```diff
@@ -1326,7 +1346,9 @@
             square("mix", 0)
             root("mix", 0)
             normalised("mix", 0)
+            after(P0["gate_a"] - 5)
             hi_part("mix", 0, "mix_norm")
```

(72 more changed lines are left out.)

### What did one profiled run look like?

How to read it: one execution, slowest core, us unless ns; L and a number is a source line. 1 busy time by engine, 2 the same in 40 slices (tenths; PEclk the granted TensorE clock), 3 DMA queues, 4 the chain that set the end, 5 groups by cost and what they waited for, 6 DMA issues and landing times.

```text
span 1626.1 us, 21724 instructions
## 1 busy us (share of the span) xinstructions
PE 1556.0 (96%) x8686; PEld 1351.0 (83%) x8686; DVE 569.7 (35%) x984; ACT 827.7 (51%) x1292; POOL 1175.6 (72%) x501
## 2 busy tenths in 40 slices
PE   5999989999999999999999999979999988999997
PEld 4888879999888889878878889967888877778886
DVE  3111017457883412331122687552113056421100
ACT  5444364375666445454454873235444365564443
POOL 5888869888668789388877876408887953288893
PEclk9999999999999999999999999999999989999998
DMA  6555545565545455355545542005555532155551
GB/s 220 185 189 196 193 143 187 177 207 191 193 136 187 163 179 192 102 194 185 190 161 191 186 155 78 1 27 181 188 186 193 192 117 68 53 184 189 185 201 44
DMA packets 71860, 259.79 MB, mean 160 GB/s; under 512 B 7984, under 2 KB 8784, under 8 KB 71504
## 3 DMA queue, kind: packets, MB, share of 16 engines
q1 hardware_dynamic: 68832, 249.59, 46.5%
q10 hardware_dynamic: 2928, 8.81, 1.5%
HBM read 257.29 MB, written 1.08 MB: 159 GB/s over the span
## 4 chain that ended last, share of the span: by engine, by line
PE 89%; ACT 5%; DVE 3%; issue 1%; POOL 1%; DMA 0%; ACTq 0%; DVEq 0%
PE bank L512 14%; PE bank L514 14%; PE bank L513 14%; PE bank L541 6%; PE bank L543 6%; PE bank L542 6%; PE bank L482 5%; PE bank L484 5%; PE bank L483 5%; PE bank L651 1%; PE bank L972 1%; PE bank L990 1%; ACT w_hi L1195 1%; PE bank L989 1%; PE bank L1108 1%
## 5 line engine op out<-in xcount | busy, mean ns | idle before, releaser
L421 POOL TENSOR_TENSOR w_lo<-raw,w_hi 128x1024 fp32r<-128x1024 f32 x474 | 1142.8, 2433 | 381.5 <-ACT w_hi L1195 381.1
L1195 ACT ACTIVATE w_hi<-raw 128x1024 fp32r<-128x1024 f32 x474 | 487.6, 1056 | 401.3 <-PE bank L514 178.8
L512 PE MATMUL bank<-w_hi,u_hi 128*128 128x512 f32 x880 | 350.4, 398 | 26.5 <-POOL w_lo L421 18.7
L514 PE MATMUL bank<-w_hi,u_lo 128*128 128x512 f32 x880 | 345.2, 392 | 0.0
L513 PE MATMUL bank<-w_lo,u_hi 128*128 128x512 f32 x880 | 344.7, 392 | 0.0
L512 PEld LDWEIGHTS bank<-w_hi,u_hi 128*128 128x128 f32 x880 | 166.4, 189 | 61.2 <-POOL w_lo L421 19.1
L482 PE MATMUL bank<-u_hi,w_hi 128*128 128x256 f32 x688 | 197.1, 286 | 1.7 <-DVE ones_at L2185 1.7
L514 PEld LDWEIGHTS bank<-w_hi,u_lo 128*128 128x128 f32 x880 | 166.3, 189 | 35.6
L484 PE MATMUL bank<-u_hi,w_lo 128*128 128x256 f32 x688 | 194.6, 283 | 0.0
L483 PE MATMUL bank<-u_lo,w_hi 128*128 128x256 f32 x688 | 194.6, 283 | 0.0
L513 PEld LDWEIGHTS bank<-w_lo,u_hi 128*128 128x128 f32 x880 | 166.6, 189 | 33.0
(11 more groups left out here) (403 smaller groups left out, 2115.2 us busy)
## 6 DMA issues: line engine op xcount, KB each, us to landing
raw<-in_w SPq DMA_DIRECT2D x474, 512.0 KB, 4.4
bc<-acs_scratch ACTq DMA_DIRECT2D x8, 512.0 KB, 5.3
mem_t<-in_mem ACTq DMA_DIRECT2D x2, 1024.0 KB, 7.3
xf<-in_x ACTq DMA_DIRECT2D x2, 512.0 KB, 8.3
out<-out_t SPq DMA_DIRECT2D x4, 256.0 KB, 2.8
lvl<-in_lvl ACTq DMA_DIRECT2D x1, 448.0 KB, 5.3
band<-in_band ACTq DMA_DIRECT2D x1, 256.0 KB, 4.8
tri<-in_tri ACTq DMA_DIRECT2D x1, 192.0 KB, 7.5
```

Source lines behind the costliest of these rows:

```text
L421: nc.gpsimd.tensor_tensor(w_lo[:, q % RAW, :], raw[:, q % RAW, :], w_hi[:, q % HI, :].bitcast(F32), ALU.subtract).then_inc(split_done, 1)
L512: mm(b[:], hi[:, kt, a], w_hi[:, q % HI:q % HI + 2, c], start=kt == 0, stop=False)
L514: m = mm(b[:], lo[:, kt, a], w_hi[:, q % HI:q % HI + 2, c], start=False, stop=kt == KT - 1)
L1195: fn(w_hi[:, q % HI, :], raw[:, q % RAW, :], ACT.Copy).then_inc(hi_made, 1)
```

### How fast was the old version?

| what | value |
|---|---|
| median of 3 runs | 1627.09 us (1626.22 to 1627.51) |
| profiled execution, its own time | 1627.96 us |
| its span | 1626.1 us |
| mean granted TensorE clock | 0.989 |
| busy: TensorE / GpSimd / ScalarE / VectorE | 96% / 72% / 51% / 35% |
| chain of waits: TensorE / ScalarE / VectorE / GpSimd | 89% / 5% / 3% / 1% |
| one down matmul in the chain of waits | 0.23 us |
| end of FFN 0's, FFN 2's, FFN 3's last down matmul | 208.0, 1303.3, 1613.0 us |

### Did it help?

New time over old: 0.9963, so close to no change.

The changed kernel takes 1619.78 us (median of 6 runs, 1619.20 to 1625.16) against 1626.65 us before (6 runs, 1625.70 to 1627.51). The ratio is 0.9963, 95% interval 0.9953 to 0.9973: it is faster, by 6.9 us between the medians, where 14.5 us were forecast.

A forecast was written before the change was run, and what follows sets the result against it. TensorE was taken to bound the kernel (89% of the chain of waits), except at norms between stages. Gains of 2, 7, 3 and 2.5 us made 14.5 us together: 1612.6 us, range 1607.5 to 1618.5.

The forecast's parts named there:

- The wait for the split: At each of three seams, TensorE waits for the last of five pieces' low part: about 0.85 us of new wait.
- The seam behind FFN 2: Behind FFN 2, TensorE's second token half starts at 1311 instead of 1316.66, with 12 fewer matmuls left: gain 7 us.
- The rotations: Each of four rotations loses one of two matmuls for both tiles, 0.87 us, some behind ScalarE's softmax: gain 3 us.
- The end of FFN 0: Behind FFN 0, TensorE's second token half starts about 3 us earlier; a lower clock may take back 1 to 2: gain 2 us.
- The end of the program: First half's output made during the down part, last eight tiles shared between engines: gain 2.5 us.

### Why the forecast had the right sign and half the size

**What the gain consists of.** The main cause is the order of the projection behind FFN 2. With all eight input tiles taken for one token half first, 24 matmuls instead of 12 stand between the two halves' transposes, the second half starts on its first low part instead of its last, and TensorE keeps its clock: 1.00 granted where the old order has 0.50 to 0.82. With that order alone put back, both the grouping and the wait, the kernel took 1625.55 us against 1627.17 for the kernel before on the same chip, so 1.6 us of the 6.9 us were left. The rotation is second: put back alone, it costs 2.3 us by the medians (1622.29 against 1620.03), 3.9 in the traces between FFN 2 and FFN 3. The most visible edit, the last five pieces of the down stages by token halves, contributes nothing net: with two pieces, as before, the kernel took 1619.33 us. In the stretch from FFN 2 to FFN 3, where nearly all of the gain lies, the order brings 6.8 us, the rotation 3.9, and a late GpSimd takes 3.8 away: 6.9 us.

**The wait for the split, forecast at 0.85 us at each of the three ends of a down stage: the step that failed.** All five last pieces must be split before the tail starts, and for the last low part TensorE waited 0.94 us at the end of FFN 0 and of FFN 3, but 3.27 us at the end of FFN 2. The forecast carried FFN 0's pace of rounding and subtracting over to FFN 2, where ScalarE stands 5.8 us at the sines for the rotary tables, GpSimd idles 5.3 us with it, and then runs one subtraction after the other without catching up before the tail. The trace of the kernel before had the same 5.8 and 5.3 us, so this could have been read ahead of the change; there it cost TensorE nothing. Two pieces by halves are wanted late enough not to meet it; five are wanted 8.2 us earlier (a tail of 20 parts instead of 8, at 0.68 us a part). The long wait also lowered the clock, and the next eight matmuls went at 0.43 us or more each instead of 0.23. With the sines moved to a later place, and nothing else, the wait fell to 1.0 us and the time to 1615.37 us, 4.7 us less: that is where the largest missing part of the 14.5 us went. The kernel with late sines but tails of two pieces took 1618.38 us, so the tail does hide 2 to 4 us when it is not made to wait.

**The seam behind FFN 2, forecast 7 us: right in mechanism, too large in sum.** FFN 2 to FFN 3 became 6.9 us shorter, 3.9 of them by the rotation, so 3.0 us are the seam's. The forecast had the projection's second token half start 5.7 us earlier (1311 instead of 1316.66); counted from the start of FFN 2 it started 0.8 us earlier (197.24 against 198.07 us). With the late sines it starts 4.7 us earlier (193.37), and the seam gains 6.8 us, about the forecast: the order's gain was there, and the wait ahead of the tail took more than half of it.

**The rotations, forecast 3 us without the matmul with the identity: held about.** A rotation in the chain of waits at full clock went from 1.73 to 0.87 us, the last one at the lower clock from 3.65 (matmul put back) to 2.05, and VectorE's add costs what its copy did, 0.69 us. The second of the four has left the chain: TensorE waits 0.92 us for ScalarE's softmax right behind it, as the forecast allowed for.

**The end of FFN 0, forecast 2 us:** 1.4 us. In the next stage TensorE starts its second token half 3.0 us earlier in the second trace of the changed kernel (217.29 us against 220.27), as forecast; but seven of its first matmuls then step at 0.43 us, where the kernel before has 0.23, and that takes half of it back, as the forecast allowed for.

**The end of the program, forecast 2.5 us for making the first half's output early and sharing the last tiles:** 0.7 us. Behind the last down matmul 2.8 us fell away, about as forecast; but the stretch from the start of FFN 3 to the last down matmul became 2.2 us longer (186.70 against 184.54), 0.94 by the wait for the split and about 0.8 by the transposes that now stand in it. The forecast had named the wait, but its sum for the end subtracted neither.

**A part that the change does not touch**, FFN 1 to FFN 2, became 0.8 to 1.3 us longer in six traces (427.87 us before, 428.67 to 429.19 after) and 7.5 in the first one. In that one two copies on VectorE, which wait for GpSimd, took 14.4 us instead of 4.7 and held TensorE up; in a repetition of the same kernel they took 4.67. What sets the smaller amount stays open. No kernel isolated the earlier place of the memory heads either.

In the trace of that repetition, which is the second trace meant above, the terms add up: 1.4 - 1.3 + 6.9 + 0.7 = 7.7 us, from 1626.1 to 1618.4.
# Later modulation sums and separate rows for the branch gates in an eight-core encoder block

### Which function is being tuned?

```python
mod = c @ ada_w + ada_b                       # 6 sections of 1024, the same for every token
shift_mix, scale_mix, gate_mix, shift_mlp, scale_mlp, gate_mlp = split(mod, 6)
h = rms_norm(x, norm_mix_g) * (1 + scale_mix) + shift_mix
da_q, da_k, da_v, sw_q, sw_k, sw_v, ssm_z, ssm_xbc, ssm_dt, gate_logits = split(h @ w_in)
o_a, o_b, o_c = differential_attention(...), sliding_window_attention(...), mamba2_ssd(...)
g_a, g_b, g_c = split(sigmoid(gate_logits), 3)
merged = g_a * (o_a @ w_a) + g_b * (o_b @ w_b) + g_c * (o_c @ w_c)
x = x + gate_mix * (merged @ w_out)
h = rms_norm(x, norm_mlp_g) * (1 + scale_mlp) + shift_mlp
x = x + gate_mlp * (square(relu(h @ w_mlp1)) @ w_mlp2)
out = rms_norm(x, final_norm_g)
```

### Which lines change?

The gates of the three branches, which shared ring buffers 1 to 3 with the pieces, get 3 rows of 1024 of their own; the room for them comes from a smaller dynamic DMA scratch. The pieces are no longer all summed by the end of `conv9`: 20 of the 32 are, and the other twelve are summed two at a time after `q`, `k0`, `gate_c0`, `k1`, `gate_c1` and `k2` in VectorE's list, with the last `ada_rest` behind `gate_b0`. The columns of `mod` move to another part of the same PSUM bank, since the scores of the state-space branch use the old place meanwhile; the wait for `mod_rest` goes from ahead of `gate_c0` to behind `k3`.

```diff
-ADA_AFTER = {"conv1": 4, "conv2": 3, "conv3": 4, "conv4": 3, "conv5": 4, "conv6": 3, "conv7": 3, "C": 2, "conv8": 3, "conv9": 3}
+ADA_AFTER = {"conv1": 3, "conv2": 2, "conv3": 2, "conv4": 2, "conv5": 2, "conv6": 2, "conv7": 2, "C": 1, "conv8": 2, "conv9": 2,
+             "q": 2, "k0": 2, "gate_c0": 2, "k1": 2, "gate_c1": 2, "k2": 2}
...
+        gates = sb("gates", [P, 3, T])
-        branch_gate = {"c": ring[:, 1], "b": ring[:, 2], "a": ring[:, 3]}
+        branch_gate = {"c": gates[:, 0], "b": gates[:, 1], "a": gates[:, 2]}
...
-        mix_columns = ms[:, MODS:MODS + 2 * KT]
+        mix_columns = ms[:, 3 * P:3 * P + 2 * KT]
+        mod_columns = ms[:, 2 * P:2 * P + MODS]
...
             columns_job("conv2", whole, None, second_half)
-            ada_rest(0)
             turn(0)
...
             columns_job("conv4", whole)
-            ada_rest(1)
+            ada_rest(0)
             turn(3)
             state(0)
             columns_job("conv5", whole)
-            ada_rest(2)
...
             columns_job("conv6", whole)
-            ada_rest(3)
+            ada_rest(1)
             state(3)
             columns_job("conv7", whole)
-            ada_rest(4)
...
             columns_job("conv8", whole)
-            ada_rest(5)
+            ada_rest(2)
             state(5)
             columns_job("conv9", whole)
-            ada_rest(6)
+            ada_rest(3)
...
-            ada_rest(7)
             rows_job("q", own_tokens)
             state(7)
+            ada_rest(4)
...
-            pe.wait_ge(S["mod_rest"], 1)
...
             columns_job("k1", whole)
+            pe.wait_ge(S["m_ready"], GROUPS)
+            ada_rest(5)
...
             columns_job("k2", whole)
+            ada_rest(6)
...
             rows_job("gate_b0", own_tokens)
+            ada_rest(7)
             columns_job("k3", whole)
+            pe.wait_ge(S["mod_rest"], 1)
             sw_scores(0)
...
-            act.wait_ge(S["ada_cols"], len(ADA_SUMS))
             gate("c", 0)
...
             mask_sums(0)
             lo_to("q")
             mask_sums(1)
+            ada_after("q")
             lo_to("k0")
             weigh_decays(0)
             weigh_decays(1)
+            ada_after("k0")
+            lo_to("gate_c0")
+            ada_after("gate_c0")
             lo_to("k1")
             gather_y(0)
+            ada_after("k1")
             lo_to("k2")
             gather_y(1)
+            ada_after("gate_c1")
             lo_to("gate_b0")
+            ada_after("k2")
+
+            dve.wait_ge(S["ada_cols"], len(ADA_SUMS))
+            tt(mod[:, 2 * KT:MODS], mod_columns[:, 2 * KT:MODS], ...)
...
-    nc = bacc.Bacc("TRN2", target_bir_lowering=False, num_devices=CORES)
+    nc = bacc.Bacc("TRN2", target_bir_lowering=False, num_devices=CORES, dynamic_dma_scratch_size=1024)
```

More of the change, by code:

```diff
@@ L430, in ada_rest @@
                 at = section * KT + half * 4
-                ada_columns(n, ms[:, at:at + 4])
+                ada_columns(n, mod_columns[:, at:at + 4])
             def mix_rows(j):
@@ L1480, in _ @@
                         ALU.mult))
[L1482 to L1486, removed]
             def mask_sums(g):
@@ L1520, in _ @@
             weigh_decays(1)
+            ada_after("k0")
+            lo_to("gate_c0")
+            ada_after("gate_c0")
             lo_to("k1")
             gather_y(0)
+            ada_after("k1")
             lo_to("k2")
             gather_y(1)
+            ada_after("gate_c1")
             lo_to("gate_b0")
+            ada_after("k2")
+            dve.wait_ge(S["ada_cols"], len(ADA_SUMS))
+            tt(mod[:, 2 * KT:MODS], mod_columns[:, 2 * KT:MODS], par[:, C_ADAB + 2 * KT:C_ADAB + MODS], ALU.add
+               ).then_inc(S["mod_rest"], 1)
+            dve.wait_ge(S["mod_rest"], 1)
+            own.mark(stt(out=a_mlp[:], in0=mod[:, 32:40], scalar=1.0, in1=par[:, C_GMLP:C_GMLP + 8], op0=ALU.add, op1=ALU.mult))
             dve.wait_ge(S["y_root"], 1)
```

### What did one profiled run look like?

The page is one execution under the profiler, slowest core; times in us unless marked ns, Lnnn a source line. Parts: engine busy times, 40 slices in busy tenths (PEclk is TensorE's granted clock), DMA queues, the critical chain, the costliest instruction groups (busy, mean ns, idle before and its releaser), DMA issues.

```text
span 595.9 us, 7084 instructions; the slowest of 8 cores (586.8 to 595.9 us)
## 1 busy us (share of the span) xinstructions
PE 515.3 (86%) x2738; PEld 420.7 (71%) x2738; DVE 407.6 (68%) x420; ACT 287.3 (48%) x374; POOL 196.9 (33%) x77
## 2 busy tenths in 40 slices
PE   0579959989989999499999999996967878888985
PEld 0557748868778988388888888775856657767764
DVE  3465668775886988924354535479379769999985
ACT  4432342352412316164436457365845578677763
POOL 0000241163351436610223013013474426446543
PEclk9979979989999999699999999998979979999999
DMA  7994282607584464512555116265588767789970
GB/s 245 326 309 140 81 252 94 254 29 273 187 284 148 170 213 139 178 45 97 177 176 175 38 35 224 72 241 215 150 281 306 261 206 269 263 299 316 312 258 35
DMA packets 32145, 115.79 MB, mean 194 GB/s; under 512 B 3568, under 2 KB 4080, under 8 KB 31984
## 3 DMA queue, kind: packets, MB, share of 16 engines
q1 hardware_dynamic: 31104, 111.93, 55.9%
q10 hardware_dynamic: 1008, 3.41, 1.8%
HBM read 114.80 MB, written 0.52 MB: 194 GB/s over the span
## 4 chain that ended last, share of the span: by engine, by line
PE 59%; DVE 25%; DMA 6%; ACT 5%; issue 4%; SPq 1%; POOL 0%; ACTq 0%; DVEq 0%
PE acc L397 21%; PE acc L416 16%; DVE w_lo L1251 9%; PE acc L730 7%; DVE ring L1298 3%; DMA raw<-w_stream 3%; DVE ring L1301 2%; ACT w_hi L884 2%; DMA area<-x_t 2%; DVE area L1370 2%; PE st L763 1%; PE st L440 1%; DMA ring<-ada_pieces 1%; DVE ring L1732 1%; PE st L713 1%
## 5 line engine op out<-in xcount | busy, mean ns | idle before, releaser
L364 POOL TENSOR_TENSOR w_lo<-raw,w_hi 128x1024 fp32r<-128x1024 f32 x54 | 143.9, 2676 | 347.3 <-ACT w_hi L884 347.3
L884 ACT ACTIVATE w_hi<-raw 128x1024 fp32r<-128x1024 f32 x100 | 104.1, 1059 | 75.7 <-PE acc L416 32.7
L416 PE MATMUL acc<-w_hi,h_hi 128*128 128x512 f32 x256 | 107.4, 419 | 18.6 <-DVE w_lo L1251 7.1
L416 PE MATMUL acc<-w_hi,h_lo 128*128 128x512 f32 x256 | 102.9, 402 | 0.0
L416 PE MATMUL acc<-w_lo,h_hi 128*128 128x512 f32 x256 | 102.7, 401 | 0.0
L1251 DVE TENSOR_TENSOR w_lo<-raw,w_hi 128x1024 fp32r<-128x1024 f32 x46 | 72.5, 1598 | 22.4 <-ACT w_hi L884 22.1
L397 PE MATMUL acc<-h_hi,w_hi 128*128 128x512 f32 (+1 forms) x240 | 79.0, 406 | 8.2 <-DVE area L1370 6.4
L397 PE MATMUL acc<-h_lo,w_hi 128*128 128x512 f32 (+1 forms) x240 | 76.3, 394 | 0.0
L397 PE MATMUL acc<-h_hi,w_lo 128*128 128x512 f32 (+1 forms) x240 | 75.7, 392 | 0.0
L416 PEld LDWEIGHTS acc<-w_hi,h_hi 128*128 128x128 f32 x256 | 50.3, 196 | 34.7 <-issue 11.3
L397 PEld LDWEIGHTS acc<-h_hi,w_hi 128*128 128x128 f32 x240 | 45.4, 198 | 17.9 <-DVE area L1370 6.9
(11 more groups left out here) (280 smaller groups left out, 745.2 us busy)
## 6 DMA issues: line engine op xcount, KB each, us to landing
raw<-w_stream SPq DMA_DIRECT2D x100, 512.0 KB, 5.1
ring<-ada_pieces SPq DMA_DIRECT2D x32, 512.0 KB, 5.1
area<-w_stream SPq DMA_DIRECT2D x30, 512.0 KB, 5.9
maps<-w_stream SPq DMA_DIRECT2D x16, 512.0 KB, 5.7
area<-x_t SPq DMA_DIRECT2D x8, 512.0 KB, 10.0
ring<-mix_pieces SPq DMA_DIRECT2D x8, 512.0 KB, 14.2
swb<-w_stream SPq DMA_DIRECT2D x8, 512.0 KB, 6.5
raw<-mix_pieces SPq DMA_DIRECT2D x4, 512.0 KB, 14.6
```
····················
• **PROBLEM TO SOLVE**:
Look back at the data above. Transcribe exactly the lines starting at the line that contains "- The rotations: Each" and ending at the line that contains "### Why the".

• **RESULT BELOW**:
- The rotations: Each of four rotations loses one of two matmuls for both tiles, 0.87 us, some behind ScalarE's softmax: gain 3 us.
- The end of FFN 0: Behind FFN 0, TensorE's second token half starts about 3 us earlier; a lower clock may take back 1 to 2: gain 2 us.
- The end of the program: First half's output made during the down part, last eight tiles shared between engines: gain 2.5 us.

### Why the forecast had the right sign and half the size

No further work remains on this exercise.